● **TASK**
Keep only the lines from the start of the data through the line containing "3. Begin's ACT", and output them exactly.

--- INPUT DATA Enclosed Below ---

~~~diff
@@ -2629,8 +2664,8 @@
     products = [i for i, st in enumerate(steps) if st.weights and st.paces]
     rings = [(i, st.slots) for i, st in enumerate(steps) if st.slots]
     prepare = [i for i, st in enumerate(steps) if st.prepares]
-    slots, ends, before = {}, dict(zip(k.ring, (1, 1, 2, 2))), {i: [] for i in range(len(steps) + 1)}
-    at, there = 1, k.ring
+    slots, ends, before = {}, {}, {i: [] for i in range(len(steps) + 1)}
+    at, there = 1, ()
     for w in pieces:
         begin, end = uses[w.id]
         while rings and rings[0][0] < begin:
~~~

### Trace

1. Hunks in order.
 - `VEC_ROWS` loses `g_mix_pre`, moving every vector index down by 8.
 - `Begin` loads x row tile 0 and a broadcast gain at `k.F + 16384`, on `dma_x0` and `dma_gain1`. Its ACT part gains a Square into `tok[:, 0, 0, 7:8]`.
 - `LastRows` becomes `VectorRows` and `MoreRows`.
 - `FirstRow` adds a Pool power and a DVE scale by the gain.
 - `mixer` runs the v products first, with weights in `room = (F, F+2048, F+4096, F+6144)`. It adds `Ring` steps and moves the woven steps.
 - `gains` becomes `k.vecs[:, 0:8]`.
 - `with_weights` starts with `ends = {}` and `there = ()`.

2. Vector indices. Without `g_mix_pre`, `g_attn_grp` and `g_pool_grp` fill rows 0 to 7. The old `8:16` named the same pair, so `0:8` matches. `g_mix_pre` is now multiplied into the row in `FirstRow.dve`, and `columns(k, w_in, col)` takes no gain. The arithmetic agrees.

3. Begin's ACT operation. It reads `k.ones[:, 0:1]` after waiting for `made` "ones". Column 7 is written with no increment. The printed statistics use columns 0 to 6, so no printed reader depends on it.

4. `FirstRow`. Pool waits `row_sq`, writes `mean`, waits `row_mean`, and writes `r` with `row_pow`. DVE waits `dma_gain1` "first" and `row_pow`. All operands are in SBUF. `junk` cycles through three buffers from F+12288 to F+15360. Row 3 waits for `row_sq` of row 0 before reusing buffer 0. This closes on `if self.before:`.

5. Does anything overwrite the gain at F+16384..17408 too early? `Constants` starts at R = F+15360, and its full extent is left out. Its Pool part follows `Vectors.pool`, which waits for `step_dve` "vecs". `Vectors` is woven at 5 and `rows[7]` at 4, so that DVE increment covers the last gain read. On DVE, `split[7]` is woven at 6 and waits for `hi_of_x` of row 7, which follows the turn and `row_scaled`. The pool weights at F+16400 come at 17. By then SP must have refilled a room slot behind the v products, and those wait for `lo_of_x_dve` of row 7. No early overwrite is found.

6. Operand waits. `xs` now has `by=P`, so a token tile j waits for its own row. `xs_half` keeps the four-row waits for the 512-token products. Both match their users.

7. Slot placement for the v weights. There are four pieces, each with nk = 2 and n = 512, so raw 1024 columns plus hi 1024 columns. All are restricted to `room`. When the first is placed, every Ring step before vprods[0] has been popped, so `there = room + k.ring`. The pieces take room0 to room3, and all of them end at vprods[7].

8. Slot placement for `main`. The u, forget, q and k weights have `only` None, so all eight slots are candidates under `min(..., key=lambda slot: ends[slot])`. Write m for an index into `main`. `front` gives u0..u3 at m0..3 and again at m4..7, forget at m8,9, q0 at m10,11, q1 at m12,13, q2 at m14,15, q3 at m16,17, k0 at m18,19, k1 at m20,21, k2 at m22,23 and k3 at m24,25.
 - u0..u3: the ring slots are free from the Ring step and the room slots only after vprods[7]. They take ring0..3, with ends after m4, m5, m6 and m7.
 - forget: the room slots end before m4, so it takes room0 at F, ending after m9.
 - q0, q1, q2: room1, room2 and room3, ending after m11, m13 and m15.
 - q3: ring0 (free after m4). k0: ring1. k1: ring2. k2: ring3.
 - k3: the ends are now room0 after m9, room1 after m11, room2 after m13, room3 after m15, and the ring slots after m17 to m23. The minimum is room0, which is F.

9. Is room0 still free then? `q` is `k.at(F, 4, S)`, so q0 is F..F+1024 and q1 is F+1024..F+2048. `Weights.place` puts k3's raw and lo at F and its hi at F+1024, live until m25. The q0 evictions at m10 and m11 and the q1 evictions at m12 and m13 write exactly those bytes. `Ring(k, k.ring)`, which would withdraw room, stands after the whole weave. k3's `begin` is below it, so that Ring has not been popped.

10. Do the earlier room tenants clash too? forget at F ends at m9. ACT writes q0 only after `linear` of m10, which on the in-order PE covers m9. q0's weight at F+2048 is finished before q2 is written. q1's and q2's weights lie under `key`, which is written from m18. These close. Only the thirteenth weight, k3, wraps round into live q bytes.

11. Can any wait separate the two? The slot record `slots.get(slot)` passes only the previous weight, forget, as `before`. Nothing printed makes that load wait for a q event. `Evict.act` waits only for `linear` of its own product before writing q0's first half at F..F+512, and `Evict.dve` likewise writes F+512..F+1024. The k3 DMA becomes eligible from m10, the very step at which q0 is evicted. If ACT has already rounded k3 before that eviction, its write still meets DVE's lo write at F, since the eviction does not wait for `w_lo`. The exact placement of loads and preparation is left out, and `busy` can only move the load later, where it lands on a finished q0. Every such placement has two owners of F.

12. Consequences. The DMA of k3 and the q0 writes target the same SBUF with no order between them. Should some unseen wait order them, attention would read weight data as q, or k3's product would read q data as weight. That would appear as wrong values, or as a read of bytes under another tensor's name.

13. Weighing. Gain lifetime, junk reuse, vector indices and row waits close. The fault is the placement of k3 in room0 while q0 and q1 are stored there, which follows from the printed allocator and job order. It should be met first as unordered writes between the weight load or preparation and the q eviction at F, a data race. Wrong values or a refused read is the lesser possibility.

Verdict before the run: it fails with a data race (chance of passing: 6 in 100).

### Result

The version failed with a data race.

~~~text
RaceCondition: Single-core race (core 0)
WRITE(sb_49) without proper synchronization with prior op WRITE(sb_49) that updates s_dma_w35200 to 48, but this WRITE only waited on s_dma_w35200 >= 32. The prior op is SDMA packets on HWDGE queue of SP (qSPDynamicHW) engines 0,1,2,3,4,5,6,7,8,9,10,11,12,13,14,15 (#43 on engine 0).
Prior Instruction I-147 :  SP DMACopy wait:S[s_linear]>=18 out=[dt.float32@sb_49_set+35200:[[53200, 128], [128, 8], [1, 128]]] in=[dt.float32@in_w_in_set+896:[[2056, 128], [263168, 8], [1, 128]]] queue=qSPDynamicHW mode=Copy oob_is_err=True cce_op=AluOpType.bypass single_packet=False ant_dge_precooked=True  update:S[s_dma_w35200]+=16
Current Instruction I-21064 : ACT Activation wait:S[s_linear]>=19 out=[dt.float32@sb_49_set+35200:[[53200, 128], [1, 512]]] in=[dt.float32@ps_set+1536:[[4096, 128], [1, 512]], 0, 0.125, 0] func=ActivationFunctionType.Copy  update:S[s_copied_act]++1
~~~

--- End of Enclosed INPUT DATA ---

● **WRITTEN ANSWER**
~~~diff
@@ -2629,8 +2664,8 @@
     products = [i for i, st in enumerate(steps) if st.weights and st.paces]
     rings = [(i, st.slots) for i, st in enumerate(steps) if st.slots]
     prepare = [i for i, st in enumerate(steps) if st.prepares]
-    slots, ends, before = {}, dict(zip(k.ring, (1, 1, 2, 2))), {i: [] for i in range(len(steps) + 1)}
-    at, there = 1, k.ring
+    slots, ends, before = {}, {}, {i: [] for i in range(len(steps) + 1)}
+    at, there = 1, ()
     for w in pieces:
         begin, end = uses[w.id]
         while rings and rings[0][0] < begin:
~~~

### Trace

1. Hunks in order.
 - `VEC_ROWS` loses `g_mix_pre`, moving every vector index down by 8.
 - `Begin` loads x row tile 0 and a broadcast gain at `k.F + 16384`, on `dma_x0` and `dma_gain1`. Its ACT part gains a Square into `tok[:, 0, 0, 7:8]`.
 - `LastRows` becomes `VectorRows` and `MoreRows`.
 - `FirstRow` adds a Pool power and a DVE scale by the gain.
 - `mixer` runs the v products first, with weights in `room = (F, F+2048, F+4096, F+6144)`. It adds `Ring` steps and moves the woven steps.
 - `gains` becomes `k.vecs[:, 0:8]`.
 - `with_weights` starts with `ends = {}` and `there = ()`.

2. Vector indices. Without `g_mix_pre`, `g_attn_grp` and `g_pool_grp` fill rows 0 to 7. The old `8:16` named the same pair, so `0:8` matches. `g_mix_pre` is now multiplied into the row in `FirstRow.dve`, and `columns(k, w_in, col)` takes no gain. The arithmetic agrees.

3. Begin's ACT operation. It reads `k.ones[:, 0:1]` after waiting for `made` "ones". Column 7 is written with no increment. The printed statistics use columns 0 to 6, so no printed reader depends on it.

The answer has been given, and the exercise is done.